_TASK STATEMENT_
Scan the material for the word "activation", then return every line where it appears.

_EXCERPTED DATA_
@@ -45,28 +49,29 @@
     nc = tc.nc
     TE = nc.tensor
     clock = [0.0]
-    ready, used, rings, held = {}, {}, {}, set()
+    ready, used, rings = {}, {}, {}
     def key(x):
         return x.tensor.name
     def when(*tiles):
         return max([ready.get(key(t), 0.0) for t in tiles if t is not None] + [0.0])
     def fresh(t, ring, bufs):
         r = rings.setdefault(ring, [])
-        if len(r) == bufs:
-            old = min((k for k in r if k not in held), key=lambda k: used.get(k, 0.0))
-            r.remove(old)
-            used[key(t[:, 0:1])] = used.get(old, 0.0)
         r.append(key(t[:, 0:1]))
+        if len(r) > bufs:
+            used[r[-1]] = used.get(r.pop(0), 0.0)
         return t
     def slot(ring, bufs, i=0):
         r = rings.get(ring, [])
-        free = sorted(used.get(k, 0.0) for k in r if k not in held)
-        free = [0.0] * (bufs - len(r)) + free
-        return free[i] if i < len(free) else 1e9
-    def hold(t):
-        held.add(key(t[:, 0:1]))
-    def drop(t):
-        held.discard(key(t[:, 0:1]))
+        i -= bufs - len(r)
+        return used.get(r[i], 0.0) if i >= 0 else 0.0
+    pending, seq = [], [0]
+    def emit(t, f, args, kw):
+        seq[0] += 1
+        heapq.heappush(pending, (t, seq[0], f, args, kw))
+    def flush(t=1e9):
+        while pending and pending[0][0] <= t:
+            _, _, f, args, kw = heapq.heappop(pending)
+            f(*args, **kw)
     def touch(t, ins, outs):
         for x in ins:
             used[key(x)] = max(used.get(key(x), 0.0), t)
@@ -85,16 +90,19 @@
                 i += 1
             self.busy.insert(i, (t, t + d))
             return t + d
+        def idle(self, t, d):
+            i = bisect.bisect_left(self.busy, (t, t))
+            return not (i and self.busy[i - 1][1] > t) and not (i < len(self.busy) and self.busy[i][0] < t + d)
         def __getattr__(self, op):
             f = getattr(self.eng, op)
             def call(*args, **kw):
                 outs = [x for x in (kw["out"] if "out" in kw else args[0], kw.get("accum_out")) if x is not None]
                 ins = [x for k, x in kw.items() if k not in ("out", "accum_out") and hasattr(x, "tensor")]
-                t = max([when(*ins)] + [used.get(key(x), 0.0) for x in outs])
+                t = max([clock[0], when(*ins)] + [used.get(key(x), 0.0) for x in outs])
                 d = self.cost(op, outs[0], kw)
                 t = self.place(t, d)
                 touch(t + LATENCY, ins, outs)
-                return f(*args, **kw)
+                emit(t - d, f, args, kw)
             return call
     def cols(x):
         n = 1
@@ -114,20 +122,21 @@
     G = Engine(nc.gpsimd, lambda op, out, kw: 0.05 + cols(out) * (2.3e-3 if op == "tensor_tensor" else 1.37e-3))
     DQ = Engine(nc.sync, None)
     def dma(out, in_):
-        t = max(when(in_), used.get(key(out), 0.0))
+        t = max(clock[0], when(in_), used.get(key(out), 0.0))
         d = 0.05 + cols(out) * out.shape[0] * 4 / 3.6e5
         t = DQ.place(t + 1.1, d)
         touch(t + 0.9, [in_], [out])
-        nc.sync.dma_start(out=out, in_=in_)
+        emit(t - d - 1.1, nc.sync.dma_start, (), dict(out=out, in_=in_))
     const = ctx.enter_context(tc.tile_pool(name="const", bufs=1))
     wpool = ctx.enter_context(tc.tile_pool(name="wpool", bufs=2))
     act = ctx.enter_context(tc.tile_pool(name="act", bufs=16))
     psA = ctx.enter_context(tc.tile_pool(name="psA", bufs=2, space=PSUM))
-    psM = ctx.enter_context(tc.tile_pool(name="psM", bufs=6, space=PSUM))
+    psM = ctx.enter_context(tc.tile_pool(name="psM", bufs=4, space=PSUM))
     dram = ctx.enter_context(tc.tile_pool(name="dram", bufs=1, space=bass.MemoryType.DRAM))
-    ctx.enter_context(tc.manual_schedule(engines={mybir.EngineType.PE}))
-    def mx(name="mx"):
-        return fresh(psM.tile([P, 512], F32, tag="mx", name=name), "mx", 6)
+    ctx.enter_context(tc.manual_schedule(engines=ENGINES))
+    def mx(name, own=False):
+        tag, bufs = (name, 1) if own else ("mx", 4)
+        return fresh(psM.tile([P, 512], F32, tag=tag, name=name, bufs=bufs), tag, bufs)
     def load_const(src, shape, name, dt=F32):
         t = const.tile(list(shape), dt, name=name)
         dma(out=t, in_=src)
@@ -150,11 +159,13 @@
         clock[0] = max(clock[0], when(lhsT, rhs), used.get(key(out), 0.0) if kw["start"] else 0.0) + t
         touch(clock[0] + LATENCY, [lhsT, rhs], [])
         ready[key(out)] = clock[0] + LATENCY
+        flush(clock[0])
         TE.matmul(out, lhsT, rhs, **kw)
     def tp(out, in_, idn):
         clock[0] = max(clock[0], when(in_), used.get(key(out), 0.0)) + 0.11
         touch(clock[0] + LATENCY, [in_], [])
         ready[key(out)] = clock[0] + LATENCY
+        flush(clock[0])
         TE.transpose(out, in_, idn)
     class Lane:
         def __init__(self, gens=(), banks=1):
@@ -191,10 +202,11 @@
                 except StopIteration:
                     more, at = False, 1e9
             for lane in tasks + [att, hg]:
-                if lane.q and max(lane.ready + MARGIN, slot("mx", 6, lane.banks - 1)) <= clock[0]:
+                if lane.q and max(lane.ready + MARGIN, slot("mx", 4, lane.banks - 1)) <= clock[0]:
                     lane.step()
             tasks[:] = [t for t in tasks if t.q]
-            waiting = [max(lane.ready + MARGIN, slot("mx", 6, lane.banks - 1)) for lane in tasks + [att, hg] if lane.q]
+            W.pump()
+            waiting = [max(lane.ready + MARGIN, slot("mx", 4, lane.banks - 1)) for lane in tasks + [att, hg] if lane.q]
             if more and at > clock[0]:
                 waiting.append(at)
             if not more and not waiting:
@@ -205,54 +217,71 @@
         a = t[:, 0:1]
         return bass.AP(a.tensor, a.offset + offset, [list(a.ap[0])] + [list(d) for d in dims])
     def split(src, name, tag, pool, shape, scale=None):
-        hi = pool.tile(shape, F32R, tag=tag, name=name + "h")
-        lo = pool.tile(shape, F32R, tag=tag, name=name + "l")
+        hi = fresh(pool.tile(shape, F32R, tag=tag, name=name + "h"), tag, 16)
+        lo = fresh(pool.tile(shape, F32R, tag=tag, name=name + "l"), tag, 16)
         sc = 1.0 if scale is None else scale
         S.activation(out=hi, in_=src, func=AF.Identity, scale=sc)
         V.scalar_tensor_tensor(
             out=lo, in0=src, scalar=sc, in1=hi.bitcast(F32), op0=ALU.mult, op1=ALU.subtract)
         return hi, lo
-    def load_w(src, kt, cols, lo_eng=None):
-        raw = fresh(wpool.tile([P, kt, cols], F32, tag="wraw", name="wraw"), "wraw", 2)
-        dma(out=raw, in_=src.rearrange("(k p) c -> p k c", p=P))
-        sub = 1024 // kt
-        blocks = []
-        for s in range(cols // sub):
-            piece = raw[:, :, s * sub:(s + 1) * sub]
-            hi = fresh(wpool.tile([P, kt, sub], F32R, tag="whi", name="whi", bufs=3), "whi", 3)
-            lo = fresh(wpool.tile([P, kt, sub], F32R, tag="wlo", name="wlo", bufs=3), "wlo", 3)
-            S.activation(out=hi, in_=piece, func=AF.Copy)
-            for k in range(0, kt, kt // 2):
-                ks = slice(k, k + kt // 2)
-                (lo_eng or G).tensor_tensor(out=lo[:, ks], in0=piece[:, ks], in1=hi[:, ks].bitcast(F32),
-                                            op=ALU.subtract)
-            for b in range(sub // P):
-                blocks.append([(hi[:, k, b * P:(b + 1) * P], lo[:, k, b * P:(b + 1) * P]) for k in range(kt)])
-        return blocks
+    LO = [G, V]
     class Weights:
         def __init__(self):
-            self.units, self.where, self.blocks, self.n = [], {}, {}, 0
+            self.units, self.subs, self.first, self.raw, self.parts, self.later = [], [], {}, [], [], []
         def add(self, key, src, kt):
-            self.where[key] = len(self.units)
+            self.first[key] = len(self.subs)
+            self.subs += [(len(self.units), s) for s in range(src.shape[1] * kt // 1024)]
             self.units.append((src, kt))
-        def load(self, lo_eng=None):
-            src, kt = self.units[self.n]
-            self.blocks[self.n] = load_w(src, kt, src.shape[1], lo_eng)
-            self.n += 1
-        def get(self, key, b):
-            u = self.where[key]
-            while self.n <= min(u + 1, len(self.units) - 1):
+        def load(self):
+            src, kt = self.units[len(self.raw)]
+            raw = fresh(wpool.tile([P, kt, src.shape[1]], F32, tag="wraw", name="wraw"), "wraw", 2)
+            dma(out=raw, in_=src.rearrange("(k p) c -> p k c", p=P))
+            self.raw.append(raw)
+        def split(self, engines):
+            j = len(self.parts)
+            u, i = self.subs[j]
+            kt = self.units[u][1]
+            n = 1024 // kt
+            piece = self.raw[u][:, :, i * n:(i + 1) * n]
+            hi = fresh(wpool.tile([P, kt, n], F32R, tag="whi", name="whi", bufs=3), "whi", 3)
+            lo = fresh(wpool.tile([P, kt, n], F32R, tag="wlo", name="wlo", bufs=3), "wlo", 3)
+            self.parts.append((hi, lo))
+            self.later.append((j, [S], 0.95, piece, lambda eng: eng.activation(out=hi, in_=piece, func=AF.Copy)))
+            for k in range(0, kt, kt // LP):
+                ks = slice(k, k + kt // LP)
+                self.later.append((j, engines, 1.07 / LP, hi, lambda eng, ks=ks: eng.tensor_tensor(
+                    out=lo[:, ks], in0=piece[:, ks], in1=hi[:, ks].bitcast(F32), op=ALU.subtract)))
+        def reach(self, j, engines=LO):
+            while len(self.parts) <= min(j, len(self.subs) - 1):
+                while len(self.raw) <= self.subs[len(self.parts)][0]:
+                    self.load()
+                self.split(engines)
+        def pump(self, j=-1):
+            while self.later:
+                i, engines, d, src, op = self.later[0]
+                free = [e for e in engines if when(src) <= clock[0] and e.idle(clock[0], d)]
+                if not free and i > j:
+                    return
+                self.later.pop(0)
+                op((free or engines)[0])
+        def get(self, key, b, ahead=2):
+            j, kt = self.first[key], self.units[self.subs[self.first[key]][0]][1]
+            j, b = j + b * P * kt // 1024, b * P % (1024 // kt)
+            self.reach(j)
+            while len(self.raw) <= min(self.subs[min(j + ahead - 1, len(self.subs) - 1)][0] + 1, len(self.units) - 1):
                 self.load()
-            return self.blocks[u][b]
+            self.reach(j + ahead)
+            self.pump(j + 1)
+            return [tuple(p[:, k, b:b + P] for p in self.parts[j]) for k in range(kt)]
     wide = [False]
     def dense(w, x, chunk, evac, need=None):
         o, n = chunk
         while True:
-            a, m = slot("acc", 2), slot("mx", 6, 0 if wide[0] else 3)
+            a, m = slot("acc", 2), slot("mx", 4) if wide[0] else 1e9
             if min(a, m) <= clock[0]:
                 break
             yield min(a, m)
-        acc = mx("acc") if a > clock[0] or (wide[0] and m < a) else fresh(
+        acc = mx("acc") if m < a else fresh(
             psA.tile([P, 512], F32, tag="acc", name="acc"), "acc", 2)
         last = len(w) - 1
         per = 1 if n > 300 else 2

_SOLUTION TO THIS PROBLEM_
         S.activation(out=hi, in_=src, func=AF.Identity, scale=sc)
-            S.activation(out=hi, in_=piece, func=AF.Copy)
+            self.later.append((j, [S], 0.95, piece, lambda eng: eng.activation(out=hi, in_=piece, func=AF.Copy)))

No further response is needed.